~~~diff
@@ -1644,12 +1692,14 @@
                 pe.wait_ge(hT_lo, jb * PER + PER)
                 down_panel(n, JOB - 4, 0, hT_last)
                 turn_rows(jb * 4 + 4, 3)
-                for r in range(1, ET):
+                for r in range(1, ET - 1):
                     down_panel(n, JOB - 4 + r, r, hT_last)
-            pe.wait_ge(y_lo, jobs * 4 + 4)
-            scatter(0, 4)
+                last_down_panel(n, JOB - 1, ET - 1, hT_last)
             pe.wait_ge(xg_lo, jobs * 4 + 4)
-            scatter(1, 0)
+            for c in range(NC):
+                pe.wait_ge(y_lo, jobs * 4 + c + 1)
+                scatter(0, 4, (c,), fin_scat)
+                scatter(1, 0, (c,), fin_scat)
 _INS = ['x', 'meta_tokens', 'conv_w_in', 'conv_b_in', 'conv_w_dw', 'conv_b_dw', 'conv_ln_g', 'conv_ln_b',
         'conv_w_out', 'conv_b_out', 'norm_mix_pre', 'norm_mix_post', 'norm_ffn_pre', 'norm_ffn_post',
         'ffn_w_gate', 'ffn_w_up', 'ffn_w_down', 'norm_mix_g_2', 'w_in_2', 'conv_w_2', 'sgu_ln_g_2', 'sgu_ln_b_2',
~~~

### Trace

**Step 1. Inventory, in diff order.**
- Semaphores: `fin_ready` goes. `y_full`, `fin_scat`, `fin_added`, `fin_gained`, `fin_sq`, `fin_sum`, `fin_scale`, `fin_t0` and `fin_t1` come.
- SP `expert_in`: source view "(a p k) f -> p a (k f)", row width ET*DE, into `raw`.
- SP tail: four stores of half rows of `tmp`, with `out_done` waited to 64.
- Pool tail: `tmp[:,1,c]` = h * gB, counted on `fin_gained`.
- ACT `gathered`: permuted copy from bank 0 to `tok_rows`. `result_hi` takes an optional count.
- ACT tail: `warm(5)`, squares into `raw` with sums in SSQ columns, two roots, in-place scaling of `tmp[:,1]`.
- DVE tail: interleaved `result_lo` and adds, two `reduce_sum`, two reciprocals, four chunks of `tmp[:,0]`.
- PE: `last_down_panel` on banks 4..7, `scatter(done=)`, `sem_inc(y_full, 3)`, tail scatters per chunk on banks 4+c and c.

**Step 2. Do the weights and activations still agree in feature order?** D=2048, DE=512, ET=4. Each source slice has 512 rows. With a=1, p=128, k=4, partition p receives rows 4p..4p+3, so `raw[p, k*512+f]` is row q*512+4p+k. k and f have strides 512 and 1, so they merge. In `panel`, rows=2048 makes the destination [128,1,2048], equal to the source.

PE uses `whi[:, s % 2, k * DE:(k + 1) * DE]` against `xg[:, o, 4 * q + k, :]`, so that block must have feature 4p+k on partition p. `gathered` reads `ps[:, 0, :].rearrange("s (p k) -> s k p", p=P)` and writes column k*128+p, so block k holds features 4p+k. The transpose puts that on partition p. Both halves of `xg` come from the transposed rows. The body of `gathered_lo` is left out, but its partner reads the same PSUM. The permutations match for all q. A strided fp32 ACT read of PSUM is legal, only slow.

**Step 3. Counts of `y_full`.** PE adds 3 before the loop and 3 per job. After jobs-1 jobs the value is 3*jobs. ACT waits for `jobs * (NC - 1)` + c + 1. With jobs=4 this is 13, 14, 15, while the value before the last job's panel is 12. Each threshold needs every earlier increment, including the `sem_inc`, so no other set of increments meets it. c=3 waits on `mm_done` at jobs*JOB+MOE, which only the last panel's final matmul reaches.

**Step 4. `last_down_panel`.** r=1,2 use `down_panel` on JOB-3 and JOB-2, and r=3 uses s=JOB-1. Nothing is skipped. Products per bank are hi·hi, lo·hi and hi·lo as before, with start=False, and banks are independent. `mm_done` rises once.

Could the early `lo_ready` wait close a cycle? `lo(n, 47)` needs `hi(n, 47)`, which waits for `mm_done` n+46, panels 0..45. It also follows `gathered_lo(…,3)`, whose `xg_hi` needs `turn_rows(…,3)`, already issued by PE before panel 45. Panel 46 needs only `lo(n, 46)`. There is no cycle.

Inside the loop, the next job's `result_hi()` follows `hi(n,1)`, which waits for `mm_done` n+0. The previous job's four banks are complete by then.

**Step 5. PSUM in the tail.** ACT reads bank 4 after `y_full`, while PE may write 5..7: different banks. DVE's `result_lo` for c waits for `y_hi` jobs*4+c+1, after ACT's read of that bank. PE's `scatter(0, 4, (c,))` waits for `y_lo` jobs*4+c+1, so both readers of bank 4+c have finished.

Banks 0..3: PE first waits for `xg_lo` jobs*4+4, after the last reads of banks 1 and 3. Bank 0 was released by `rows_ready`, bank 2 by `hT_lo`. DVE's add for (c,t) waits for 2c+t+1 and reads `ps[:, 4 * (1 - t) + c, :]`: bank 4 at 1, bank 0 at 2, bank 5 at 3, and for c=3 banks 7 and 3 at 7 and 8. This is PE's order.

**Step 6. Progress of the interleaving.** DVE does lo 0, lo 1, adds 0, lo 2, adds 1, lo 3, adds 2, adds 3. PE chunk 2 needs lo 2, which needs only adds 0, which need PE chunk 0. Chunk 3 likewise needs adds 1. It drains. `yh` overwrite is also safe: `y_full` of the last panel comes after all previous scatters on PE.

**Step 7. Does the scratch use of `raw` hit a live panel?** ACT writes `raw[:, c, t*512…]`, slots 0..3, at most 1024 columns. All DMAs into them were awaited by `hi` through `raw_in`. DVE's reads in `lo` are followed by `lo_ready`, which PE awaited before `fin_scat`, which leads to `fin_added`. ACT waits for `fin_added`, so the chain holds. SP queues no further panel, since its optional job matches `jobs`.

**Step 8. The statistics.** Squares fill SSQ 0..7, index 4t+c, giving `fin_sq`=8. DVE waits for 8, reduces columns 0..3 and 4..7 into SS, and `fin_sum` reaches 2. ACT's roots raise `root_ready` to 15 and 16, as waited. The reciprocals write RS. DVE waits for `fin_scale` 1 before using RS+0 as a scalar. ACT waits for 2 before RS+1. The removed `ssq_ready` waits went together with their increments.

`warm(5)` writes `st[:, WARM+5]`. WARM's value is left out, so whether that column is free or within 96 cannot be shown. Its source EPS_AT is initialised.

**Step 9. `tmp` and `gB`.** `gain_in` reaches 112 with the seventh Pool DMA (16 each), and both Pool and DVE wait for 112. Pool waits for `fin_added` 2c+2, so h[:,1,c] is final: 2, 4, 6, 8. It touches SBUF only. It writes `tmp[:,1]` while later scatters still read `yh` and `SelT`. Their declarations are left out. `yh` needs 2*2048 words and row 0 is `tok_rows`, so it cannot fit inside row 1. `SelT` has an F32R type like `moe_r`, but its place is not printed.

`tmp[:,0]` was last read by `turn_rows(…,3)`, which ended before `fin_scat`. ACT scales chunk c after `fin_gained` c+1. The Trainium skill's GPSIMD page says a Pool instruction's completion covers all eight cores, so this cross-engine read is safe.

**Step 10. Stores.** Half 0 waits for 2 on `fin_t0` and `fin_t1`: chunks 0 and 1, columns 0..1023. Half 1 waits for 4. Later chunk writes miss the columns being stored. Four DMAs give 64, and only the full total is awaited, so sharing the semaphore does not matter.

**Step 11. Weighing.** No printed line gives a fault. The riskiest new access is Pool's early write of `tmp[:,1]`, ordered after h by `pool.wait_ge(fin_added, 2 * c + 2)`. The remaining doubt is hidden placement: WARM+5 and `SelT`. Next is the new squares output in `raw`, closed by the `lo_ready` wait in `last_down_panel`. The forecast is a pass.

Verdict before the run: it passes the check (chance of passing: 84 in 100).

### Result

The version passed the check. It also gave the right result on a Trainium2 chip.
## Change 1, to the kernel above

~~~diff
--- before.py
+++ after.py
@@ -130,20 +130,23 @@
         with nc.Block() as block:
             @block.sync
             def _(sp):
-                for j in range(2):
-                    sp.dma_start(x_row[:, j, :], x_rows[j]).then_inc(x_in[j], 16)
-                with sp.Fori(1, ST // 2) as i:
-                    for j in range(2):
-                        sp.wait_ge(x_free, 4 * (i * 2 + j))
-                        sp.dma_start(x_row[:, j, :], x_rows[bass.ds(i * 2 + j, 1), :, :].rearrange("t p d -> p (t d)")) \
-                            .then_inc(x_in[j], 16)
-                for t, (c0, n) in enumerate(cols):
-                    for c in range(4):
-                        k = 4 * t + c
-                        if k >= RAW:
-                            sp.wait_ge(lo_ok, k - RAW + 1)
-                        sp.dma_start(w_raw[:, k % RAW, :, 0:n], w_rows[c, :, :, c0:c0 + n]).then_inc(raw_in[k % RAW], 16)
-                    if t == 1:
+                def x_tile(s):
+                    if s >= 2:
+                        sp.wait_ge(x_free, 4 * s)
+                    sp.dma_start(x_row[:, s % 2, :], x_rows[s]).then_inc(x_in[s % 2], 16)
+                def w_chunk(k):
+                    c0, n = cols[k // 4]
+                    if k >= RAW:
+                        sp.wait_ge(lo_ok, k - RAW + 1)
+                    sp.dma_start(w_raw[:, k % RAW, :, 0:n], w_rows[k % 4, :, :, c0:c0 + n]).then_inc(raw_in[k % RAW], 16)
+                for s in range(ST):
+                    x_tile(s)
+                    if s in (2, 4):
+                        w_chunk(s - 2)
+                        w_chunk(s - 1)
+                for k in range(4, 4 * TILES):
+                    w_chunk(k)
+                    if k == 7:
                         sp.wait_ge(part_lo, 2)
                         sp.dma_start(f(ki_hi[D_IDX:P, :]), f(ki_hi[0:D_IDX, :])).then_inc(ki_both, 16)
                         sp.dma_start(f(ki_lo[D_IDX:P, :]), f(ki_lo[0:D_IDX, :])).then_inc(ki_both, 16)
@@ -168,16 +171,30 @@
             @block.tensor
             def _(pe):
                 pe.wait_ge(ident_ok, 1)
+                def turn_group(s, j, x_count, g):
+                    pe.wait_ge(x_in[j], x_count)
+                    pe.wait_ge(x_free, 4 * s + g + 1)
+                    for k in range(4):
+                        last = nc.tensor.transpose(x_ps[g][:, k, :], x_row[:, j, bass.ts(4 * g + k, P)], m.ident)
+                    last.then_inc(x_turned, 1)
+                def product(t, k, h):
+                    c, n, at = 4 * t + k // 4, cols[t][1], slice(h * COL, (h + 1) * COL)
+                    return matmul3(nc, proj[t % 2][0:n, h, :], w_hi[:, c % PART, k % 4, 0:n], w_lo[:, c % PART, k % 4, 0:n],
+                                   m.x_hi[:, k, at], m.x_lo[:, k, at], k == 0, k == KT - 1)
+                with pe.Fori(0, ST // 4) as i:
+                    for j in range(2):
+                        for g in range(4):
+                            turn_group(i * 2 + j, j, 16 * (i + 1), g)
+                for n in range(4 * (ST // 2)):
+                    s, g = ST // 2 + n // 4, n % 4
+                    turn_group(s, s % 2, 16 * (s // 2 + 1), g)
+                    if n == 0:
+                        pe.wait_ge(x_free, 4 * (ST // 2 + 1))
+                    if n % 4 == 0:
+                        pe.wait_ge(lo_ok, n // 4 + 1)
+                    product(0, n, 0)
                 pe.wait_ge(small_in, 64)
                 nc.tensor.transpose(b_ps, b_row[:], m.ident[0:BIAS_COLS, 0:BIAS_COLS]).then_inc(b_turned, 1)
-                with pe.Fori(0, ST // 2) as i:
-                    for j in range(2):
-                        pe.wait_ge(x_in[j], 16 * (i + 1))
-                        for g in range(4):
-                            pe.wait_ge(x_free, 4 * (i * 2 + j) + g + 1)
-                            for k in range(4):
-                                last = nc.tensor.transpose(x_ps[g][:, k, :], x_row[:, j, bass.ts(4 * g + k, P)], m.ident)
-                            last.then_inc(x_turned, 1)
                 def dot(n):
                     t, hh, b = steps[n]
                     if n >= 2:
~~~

★ ★ ★ ★

*Problem statement*: Lines from the start of the entries through the one containing "to the source." are to be set down again exactly, both ends included.

*Result of this exercise*:
~~~diff
@@ -1644,12 +1692,14 @@
                 pe.wait_ge(hT_lo, jb * PER + PER)
                 down_panel(n, JOB - 4, 0, hT_last)
                 turn_rows(jb * 4 + 4, 3)
-                for r in range(1, ET):
+                for r in range(1, ET - 1):
                     down_panel(n, JOB - 4 + r, r, hT_last)
-            pe.wait_ge(y_lo, jobs * 4 + 4)
-            scatter(0, 4)
+                last_down_panel(n, JOB - 1, ET - 1, hT_last)
             pe.wait_ge(xg_lo, jobs * 4 + 4)
-            scatter(1, 0)
+            for c in range(NC):
+                pe.wait_ge(y_lo, jobs * 4 + c + 1)
+                scatter(0, 4, (c,), fin_scat)
+                scatter(1, 0, (c,), fin_scat)
 _INS = ['x', 'meta_tokens', 'conv_w_in', 'conv_b_in', 'conv_w_dw', 'conv_b_dw', 'conv_ln_g', 'conv_ln_b',
         'conv_w_out', 'conv_b_out', 'norm_mix_pre', 'norm_mix_post', 'norm_ffn_pre', 'norm_ffn_post',
         'ffn_w_gate', 'ffn_w_up', 'ffn_w_down', 'norm_mix_g_2', 'w_in_2', 'conv_w_2', 'sgu_ln_g_2', 'sgu_ln_b_2',
~~~

### Trace

**Step 1. Inventory, in diff order.**
- Semaphores: `fin_ready` goes. `y_full`, `fin_scat`, `fin_added`, `fin_gained`, `fin_sq`, `fin_sum`, `fin_scale`, `fin_t0` and `fin_t1` come.
- SP `expert_in`: source view "(a p k) f -> p a (k f)", row width ET*DE, into `raw`.
- SP tail: four stores of half rows of `tmp`, with `out_done` waited to 64.
- Pool tail: `tmp[:,1,c]` = h * gB, counted on `fin_gained`.
- ACT `gathered`: permuted copy from bank 0 to `tok_rows`. `result_hi` takes an optional count.
- ACT tail: `warm(5)`, squares into `raw` with sums in SSQ columns, two roots, in-place scaling of `tmp[:,1]`.
- DVE tail: interleaved `result_lo` and adds, two `reduce_sum`, two reciprocals, four chunks of `tmp[:,0]`.
- PE: `last_down_panel` on banks 4..7, `scatter(done=)`, `sem_inc(y_full, 3)`, tail scatters per chunk on banks 4+c and c.

**Step 2. Do the weights and activations still agree in feature order?** D=2048, DE=512, ET=4. Each source slice has 512 rows. With a=1, p=128, k=4, partition p receives rows 4p..4p+3, so `raw[p, k*512+f]` is row q*512+4p+k. k and f have strides 512 and 1, so they merge. In `panel`, rows=2048 makes the destination [128,1,2048], equal to the source.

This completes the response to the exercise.